> _Task brief_
What lines of the data below include the word "issued"? Report them by copying each.

> _Records from a data source_
*** Block opens ***

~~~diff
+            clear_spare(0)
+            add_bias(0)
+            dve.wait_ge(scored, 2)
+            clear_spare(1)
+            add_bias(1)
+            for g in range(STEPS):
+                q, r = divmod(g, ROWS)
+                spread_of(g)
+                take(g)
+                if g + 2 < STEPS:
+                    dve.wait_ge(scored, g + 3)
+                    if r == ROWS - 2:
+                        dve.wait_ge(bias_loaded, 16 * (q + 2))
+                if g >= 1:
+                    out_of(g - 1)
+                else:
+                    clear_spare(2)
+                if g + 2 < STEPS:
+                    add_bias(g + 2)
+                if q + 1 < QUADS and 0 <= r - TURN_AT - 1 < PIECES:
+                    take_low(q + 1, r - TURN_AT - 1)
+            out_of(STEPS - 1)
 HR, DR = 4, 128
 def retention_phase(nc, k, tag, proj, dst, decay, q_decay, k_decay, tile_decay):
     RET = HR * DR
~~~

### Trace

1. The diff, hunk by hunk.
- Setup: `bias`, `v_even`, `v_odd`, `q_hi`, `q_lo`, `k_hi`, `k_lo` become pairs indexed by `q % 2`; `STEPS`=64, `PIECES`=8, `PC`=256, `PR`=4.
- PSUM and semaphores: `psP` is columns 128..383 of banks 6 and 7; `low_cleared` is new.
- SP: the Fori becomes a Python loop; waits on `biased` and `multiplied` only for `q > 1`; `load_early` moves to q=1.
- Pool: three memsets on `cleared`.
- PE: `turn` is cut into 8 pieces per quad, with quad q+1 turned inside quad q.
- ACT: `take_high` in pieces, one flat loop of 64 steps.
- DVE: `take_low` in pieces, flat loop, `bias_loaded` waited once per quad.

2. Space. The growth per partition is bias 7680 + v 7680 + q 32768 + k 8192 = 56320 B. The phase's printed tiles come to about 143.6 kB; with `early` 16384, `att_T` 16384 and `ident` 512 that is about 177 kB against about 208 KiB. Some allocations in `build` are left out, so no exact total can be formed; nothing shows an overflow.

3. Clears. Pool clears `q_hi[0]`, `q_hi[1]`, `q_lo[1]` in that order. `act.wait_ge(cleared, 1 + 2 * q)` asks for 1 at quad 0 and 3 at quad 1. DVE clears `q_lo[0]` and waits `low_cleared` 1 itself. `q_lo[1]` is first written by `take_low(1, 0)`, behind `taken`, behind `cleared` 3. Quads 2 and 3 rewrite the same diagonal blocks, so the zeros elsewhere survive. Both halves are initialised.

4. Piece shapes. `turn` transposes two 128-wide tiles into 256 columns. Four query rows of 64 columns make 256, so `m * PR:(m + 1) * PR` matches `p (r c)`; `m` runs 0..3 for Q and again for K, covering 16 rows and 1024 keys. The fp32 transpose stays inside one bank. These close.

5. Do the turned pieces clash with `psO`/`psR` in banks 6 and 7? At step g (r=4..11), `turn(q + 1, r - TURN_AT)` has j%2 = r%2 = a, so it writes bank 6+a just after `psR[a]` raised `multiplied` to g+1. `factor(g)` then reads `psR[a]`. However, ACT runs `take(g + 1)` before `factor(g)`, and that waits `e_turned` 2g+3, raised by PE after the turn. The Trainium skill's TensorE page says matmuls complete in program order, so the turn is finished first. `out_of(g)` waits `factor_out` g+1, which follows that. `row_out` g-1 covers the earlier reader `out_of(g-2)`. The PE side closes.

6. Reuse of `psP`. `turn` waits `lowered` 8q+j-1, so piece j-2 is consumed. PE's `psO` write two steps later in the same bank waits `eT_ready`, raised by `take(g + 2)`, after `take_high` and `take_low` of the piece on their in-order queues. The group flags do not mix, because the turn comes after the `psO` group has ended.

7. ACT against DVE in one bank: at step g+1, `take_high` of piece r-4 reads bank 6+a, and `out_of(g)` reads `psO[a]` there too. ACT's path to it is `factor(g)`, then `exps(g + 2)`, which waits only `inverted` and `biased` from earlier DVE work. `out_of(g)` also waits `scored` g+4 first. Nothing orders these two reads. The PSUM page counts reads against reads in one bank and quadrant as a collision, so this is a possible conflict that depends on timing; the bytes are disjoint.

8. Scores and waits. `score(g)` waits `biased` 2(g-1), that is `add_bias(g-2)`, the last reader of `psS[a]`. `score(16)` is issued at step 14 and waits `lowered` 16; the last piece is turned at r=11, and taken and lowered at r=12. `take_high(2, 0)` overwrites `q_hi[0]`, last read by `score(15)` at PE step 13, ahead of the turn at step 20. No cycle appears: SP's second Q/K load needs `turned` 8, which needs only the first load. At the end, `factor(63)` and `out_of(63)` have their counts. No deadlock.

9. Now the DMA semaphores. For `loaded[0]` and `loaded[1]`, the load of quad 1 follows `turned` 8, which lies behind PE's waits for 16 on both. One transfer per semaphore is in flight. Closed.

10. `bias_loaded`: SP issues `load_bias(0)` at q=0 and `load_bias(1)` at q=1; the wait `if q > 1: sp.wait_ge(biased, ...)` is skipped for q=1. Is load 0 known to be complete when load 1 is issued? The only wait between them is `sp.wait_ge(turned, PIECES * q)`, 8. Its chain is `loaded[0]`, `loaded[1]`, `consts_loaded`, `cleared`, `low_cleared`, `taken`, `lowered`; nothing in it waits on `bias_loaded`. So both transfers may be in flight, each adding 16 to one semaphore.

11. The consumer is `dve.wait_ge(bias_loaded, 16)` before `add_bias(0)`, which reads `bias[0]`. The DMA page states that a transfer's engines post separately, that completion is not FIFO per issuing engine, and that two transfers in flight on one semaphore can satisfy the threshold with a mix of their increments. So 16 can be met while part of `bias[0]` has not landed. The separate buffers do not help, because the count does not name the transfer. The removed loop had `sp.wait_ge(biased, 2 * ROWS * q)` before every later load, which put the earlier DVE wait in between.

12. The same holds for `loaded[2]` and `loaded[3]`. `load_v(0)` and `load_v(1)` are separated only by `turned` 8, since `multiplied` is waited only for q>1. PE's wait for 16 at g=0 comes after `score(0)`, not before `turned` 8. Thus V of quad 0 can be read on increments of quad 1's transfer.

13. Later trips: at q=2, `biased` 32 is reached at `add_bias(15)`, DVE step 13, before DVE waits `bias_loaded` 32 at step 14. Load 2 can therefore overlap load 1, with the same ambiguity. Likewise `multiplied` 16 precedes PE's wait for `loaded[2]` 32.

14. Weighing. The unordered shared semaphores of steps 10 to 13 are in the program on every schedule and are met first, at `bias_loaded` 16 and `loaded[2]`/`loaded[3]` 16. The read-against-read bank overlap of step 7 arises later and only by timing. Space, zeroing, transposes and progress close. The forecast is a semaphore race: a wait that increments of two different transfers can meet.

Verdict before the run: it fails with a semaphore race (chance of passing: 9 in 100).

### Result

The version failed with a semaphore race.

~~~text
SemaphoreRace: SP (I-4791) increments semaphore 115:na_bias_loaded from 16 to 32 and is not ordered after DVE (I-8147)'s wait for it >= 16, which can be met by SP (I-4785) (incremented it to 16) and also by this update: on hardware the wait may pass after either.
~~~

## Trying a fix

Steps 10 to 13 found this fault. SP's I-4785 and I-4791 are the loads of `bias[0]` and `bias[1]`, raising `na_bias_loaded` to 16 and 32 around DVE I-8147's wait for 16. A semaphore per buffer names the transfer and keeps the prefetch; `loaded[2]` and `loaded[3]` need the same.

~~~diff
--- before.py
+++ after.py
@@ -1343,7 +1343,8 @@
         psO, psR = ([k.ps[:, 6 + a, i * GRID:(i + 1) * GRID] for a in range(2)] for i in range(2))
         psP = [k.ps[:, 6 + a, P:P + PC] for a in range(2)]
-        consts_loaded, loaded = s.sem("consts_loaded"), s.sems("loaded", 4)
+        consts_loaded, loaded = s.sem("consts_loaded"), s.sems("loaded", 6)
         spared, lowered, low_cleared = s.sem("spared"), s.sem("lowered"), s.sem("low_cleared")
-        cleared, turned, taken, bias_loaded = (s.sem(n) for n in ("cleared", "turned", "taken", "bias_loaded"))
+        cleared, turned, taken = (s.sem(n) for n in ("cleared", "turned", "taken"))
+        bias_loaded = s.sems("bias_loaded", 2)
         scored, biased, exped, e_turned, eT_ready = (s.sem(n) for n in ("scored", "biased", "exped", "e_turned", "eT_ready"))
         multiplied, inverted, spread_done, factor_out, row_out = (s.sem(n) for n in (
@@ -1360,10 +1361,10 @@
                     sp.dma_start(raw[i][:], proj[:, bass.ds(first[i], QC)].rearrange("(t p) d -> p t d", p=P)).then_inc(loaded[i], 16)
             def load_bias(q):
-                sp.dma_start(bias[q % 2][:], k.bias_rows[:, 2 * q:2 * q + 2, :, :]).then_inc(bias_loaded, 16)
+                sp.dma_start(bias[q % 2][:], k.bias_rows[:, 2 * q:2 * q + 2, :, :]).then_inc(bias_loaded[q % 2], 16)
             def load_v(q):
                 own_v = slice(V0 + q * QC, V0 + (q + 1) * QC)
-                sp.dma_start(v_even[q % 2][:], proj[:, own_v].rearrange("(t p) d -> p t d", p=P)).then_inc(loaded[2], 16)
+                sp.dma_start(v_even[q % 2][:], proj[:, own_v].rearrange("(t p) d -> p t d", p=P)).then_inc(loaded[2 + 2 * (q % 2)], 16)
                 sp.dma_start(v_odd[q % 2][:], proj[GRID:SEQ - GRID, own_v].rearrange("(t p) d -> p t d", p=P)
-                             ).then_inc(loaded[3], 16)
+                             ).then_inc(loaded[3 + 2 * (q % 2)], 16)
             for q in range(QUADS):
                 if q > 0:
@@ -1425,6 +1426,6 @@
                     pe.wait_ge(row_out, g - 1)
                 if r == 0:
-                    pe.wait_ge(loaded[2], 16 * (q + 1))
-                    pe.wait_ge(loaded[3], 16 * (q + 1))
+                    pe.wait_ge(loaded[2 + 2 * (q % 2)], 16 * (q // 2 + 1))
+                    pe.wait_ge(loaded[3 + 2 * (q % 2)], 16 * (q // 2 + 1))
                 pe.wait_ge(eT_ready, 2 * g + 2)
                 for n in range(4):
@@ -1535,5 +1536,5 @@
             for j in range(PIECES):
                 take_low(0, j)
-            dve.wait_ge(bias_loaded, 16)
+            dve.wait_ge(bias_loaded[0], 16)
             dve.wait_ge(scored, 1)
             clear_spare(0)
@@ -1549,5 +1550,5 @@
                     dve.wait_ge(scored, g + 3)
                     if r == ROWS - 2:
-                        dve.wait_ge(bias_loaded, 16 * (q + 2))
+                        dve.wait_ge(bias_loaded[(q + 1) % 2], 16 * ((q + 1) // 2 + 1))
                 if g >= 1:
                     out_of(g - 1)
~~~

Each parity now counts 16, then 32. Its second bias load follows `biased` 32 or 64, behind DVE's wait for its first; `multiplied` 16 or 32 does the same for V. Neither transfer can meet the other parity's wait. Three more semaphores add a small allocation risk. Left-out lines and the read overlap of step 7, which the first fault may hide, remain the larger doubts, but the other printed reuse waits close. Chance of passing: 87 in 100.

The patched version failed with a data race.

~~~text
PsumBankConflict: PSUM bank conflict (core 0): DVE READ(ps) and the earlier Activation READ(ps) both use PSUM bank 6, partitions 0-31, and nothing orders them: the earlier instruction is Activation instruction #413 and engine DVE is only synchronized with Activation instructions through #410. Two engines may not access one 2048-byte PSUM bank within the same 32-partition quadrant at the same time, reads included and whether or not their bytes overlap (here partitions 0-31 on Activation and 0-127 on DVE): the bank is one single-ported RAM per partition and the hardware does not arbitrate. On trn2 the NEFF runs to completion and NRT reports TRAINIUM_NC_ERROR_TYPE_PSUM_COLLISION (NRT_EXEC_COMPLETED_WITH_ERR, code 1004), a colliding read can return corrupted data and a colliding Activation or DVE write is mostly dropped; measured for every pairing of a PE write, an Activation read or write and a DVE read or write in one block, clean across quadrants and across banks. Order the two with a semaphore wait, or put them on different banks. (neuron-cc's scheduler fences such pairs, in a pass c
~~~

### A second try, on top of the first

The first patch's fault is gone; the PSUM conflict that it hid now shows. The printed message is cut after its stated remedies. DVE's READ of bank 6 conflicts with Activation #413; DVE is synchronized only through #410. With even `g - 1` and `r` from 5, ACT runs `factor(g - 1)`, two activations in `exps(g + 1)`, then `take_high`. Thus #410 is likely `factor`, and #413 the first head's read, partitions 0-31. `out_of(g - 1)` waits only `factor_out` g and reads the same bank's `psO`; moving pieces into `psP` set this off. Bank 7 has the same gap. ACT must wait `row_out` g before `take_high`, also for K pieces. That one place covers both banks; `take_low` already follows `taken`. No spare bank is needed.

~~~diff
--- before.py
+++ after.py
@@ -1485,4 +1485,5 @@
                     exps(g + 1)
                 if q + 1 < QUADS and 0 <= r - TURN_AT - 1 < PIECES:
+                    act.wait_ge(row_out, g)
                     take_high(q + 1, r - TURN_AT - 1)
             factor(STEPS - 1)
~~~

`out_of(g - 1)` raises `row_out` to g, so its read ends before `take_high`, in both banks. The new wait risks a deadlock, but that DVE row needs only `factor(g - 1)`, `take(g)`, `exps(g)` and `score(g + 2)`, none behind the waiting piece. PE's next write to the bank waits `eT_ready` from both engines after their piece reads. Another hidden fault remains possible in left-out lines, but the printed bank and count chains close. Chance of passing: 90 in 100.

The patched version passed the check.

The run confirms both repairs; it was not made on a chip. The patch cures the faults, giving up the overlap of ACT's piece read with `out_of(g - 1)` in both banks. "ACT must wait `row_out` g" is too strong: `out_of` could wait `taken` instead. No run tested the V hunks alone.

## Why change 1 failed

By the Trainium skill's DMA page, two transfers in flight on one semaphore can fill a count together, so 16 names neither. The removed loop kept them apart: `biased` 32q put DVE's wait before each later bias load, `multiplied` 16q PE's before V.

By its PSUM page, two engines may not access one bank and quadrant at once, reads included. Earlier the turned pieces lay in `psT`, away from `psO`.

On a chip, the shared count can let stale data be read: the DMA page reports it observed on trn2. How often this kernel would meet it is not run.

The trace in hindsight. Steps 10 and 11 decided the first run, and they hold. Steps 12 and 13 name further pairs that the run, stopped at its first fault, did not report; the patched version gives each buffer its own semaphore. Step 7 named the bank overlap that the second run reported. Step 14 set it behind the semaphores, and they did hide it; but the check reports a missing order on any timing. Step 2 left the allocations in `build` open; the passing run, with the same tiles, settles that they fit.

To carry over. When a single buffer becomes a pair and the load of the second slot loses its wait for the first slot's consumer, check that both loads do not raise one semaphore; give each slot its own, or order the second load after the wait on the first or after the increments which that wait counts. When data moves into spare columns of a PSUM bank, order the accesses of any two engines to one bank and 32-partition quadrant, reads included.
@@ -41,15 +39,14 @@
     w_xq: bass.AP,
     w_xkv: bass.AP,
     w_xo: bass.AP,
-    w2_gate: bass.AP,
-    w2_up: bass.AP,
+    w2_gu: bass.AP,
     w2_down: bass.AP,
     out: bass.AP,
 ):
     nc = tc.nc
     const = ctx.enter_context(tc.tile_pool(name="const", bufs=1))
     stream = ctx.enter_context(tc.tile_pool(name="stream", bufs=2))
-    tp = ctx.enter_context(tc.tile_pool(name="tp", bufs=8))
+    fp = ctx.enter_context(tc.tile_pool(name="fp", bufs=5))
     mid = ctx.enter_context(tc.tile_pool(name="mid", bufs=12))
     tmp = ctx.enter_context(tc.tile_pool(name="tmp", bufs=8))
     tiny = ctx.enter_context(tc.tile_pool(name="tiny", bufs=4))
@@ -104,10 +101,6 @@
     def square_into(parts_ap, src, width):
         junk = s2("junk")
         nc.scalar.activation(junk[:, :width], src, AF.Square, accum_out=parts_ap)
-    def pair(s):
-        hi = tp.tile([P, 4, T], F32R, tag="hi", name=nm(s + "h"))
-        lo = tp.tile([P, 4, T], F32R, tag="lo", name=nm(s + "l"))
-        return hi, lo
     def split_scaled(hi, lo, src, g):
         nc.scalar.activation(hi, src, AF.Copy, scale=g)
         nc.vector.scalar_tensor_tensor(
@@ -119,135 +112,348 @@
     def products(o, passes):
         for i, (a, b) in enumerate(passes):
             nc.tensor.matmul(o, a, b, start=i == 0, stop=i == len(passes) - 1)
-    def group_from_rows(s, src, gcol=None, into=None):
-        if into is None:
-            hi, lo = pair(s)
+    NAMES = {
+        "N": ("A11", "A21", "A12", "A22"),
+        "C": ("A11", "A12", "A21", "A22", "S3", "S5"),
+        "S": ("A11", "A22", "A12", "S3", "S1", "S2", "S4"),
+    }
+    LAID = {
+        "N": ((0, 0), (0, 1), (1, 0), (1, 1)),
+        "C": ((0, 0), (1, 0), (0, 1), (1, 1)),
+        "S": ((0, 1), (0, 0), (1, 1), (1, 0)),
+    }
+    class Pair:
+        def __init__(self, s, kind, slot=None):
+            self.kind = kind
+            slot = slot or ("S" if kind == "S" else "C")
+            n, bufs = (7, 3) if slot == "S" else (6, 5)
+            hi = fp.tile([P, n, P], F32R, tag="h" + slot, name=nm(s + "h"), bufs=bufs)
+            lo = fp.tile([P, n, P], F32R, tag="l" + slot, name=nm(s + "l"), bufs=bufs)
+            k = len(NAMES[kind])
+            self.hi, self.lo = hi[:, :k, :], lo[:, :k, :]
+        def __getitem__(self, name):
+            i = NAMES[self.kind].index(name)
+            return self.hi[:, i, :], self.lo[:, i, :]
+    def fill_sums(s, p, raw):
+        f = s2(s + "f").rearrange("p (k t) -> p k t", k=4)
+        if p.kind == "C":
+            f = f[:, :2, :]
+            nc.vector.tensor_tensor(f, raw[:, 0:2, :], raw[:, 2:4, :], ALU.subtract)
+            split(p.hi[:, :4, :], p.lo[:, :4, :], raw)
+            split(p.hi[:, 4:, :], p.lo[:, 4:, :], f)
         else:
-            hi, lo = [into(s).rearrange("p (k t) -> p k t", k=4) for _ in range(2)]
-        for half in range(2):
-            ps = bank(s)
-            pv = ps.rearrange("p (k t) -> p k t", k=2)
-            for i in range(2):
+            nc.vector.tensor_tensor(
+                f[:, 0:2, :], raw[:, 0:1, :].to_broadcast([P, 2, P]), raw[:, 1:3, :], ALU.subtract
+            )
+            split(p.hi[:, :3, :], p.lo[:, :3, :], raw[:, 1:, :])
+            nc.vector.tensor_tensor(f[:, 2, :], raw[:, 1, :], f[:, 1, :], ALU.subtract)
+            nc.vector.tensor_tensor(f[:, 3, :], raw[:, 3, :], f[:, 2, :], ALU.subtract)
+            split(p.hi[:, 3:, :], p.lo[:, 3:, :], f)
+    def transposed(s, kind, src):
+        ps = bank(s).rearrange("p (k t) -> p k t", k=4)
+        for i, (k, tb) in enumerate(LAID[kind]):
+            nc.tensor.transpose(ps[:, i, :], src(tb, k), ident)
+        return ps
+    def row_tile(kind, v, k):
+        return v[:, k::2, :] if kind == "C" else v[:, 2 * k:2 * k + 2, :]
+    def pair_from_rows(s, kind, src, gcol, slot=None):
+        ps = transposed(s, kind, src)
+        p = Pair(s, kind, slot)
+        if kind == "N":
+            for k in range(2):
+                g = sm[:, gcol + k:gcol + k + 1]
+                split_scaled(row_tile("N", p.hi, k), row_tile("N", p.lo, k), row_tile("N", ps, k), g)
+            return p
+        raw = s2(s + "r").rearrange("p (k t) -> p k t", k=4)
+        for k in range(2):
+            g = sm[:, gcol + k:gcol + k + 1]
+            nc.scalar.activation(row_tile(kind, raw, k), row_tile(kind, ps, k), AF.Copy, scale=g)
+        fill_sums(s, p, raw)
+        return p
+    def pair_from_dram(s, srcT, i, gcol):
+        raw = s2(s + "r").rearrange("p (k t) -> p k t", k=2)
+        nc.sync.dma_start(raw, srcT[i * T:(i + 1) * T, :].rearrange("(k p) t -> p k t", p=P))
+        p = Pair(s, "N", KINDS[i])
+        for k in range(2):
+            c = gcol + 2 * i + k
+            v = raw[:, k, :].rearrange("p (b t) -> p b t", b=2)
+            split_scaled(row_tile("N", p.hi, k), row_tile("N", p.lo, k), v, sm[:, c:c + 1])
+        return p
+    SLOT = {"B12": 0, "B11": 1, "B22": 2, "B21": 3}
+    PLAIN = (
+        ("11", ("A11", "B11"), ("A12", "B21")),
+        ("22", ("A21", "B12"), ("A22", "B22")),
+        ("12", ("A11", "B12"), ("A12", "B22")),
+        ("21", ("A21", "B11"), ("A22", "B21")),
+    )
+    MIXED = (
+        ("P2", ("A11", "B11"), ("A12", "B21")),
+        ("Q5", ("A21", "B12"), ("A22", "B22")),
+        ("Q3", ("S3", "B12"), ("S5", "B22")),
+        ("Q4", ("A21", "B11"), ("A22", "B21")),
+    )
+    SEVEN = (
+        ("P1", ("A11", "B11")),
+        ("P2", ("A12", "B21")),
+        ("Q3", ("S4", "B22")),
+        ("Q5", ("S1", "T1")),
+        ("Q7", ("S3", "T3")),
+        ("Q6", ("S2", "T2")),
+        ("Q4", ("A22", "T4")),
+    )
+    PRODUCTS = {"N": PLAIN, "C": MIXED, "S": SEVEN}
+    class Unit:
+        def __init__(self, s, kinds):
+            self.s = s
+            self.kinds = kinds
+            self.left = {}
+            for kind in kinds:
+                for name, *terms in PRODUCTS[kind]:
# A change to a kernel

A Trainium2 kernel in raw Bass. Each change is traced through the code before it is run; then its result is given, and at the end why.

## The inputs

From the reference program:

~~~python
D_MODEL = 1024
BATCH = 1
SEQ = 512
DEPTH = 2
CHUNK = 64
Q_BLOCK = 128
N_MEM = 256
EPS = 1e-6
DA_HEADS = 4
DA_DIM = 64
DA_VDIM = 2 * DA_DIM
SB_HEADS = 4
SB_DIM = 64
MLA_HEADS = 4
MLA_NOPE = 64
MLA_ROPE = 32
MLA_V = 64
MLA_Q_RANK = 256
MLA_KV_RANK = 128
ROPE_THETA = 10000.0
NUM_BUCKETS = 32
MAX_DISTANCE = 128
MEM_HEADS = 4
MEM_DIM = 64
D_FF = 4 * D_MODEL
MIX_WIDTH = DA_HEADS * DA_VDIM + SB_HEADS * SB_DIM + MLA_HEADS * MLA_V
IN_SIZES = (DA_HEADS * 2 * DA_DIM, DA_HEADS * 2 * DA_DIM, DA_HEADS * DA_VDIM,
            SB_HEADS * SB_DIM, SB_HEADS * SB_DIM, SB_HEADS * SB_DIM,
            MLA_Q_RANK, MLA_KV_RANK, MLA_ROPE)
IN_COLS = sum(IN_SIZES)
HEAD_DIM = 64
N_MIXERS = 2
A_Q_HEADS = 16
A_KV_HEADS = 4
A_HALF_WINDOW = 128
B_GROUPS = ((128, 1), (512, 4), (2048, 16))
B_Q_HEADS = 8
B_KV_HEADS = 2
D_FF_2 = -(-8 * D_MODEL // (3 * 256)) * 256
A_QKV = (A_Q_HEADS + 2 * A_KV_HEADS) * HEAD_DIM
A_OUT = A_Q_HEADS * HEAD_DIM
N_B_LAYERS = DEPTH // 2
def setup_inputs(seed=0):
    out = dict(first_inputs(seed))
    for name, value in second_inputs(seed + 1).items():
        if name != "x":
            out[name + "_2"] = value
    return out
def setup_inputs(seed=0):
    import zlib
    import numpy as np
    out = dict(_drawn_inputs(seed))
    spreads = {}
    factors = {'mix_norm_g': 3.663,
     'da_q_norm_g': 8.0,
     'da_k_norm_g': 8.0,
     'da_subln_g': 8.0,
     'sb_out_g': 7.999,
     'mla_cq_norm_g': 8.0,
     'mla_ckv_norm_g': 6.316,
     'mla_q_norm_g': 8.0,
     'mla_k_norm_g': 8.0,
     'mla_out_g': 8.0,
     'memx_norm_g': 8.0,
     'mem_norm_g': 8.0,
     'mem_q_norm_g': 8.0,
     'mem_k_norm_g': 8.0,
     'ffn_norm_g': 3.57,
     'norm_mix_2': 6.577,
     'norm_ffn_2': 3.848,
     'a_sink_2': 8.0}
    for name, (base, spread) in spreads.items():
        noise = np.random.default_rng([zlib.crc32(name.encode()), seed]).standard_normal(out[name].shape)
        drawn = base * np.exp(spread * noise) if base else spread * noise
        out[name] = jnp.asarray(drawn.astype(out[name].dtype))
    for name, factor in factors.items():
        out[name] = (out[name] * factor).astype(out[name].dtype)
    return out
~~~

*** Block closes ***

> _Solution to the problem_
8. Scores and waits. `score(g)` waits `biased` 2(g-1), that is `add_bias(g-2)`, the last reader of `psS[a]`. `score(16)` is issued at step 14 and waits `lowered` 16; the last piece is turned at r=11, and taken and lowered at r=12. `take_high(2, 0)` overwrites `q_hi[0]`, last read by `score(15)` at PE step 13, ahead of the turn at step 20. No cycle appears: SP's second Q/K load needs `turned` 8, which needs only the first load. At the end, `factor(63)` and `out_of(63)` have their counts. No deadlock.
10. `bias_loaded`: SP issues `load_bias(0)` at q=0 and `load_bias(1)` at q=1; the wait `if q > 1: sp.wait_ge(biased, ...)` is skipped for q=1. Is load 0 known to be complete when load 1 is issued? The only wait between them is `sp.wait_ge(turned, PIECES * q)`, 8. Its chain is `loaded[0]`, `loaded[1]`, `consts_loaded`, `cleared`, `low_cleared`, `taken`, `lowered`; nothing in it waits on `bias_loaded`. So both transfers may be in flight, each adding 16 to one semaphore.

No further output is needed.